Extracted data entries

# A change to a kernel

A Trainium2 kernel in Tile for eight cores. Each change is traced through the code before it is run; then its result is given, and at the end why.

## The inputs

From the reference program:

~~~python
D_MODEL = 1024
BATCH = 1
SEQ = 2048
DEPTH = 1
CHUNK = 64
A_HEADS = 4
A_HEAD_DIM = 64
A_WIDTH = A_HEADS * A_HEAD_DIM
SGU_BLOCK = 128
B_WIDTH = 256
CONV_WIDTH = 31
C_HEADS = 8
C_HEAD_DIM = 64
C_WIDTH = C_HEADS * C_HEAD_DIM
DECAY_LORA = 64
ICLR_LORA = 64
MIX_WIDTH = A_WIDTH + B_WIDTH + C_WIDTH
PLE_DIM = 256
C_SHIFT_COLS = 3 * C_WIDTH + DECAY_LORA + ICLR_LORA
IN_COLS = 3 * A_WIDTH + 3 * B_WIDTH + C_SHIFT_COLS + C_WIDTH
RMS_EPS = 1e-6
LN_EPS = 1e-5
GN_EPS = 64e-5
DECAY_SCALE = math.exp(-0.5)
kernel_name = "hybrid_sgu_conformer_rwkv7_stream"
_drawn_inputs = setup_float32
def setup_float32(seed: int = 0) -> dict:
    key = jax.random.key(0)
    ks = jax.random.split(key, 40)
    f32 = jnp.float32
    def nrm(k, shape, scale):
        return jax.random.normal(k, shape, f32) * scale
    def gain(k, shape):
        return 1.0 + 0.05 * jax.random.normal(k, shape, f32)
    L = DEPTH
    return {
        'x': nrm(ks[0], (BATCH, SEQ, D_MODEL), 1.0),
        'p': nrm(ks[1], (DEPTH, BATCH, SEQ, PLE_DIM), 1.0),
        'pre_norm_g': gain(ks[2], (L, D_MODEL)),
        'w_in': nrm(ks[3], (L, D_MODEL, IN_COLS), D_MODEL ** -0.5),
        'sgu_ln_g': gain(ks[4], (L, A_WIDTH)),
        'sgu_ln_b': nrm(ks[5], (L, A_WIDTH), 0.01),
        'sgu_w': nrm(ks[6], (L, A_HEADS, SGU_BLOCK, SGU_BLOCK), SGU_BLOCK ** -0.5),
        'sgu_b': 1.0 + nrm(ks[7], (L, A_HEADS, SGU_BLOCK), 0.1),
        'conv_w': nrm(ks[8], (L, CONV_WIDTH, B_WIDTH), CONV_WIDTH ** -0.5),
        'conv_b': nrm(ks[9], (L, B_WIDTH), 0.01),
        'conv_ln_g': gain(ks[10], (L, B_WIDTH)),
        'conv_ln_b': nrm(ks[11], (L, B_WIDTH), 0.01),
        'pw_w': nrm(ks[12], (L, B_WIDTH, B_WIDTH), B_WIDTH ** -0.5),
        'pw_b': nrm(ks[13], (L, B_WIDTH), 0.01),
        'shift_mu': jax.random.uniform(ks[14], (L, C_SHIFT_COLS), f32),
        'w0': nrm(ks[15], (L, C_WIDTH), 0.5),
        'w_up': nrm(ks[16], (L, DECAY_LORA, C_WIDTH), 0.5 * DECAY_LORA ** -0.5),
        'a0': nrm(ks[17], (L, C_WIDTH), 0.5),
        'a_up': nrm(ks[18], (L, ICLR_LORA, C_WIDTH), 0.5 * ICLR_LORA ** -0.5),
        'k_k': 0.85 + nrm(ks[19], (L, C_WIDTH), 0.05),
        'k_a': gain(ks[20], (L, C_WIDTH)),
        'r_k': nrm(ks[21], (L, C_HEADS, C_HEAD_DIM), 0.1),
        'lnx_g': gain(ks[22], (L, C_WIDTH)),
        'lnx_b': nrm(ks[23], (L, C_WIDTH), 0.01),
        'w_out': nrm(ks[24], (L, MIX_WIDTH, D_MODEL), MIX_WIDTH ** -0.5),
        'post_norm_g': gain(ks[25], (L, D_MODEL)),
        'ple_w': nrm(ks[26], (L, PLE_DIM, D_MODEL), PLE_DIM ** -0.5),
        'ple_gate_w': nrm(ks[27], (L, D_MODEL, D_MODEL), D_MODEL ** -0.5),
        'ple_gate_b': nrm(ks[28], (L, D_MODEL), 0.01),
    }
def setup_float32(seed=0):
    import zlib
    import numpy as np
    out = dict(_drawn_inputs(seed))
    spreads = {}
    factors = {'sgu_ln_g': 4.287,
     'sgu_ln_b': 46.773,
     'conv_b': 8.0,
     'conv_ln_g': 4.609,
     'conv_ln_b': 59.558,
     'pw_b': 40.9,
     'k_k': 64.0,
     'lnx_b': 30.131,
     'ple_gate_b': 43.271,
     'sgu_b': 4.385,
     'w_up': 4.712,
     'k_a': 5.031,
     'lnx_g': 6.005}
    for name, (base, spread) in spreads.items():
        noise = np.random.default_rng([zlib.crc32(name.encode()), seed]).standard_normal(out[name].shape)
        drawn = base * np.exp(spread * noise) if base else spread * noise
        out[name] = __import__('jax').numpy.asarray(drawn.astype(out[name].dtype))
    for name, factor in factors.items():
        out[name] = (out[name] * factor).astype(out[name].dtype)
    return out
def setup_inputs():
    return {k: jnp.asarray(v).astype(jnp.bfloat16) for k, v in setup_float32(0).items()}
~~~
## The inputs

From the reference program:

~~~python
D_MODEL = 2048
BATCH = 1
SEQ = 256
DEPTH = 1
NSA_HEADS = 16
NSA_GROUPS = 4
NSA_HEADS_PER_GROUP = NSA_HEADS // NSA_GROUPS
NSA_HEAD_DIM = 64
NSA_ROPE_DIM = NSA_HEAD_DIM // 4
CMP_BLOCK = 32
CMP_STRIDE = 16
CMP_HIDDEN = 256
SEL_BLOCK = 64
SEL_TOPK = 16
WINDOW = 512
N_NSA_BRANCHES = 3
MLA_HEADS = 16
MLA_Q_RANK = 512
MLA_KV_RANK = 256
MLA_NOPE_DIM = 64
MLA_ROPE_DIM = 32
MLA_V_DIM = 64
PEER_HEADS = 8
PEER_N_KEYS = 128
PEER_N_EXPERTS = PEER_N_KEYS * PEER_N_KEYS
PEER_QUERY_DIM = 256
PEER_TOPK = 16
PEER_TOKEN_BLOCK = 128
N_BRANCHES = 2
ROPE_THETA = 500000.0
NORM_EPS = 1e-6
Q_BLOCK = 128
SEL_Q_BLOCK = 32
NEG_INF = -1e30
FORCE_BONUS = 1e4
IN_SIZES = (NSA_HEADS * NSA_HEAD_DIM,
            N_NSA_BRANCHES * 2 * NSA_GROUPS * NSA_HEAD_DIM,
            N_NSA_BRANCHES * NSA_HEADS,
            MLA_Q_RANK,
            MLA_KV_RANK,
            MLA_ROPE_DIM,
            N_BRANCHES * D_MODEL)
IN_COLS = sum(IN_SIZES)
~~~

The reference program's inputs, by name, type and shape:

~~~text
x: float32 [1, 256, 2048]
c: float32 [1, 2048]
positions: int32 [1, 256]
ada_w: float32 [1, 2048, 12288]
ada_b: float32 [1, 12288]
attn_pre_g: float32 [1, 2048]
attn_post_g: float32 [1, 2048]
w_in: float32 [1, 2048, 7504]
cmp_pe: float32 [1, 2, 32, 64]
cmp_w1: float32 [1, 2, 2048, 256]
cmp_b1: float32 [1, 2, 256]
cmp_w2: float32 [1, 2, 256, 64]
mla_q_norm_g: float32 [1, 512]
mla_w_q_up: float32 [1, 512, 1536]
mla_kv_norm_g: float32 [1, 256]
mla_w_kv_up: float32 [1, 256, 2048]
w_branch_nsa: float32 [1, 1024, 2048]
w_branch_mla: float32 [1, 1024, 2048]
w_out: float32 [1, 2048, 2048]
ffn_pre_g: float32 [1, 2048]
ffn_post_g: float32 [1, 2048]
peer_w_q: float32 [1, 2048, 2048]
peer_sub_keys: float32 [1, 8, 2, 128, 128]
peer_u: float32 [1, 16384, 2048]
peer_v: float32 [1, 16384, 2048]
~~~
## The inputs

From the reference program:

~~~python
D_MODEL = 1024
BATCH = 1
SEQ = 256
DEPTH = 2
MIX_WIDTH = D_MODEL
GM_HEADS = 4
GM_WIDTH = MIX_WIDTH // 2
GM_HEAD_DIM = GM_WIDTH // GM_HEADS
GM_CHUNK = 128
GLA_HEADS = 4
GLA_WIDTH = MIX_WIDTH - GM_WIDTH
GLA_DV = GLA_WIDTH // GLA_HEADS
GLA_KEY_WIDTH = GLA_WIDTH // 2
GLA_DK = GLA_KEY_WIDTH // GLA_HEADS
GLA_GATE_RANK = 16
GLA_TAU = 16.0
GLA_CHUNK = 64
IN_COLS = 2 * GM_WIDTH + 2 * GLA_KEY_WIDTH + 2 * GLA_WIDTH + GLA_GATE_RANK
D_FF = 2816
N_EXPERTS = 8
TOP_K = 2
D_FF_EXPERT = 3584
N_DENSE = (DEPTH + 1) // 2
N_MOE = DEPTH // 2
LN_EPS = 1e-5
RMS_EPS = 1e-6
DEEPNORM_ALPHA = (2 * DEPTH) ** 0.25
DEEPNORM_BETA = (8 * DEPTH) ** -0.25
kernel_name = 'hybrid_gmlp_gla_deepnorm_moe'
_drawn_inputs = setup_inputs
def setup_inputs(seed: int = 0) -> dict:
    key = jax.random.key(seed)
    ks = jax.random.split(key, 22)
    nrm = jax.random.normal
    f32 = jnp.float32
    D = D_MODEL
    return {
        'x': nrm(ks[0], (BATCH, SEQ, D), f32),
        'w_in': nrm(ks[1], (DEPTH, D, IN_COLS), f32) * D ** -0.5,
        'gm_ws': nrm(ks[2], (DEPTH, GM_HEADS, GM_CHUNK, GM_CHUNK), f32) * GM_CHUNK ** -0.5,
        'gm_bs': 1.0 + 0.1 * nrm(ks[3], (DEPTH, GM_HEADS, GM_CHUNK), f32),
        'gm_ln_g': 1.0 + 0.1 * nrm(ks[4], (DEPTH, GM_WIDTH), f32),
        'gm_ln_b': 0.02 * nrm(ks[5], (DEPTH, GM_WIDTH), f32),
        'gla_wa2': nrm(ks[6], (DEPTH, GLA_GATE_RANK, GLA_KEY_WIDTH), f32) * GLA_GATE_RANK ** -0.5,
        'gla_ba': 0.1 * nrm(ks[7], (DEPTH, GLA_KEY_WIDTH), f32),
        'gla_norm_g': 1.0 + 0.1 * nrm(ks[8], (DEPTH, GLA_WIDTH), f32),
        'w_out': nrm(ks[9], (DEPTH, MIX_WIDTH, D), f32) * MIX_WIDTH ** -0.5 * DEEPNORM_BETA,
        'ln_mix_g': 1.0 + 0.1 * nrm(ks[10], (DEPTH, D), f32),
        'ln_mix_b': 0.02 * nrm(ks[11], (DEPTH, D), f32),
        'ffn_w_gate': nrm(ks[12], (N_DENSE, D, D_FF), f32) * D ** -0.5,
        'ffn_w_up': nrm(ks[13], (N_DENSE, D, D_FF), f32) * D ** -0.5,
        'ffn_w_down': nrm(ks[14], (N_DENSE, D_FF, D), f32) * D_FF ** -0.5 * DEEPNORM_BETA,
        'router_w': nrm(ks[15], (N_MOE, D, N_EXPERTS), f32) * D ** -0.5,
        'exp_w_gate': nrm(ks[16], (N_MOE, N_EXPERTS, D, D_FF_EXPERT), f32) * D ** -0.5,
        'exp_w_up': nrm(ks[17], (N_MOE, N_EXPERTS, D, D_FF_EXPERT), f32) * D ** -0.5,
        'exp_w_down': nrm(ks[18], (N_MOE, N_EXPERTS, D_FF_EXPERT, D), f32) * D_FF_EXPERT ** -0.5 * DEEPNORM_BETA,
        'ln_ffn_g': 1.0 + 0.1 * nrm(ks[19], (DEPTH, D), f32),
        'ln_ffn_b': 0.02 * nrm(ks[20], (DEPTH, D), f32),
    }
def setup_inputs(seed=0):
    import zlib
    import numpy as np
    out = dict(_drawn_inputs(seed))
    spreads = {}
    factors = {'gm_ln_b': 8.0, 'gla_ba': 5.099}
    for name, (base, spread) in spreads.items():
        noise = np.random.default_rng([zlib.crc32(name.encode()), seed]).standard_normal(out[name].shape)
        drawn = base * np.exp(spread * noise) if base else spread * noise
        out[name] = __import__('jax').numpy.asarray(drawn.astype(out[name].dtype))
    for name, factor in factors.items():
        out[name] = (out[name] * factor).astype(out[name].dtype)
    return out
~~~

TASK TO CARRY OUT: Exactly as they appear, retype the lines from the start of the records through the line containing "ks = jax.random.split(key, 40)".

COMPLETED TASK:
# A change to a kernel

A Trainium2 kernel in Tile for eight cores. Each change is traced through the code before it is run; then its result is given, and at the end why.

## The inputs

From the reference program:

~~~python
D_MODEL = 1024
BATCH = 1
SEQ = 2048
DEPTH = 1
CHUNK = 64
A_HEADS = 4
A_HEAD_DIM = 64
A_WIDTH = A_HEADS * A_HEAD_DIM
SGU_BLOCK = 128
B_WIDTH = 256
CONV_WIDTH = 31
C_HEADS = 8
C_HEAD_DIM = 64
C_WIDTH = C_HEADS * C_HEAD_DIM
DECAY_LORA = 64
ICLR_LORA = 64
MIX_WIDTH = A_WIDTH + B_WIDTH + C_WIDTH
PLE_DIM = 256
C_SHIFT_COLS = 3 * C_WIDTH + DECAY_LORA + ICLR_LORA
IN_COLS = 3 * A_WIDTH + 3 * B_WIDTH + C_SHIFT_COLS + C_WIDTH
RMS_EPS = 1e-6
LN_EPS = 1e-5
GN_EPS = 64e-5
DECAY_SCALE = math.exp(-0.5)
kernel_name = "hybrid_sgu_conformer_rwkv7_stream"
_drawn_inputs = setup_float32
def setup_float32(seed: int = 0) -> dict:
    key = jax.random.key(0)
    ks = jax.random.split(key, 40)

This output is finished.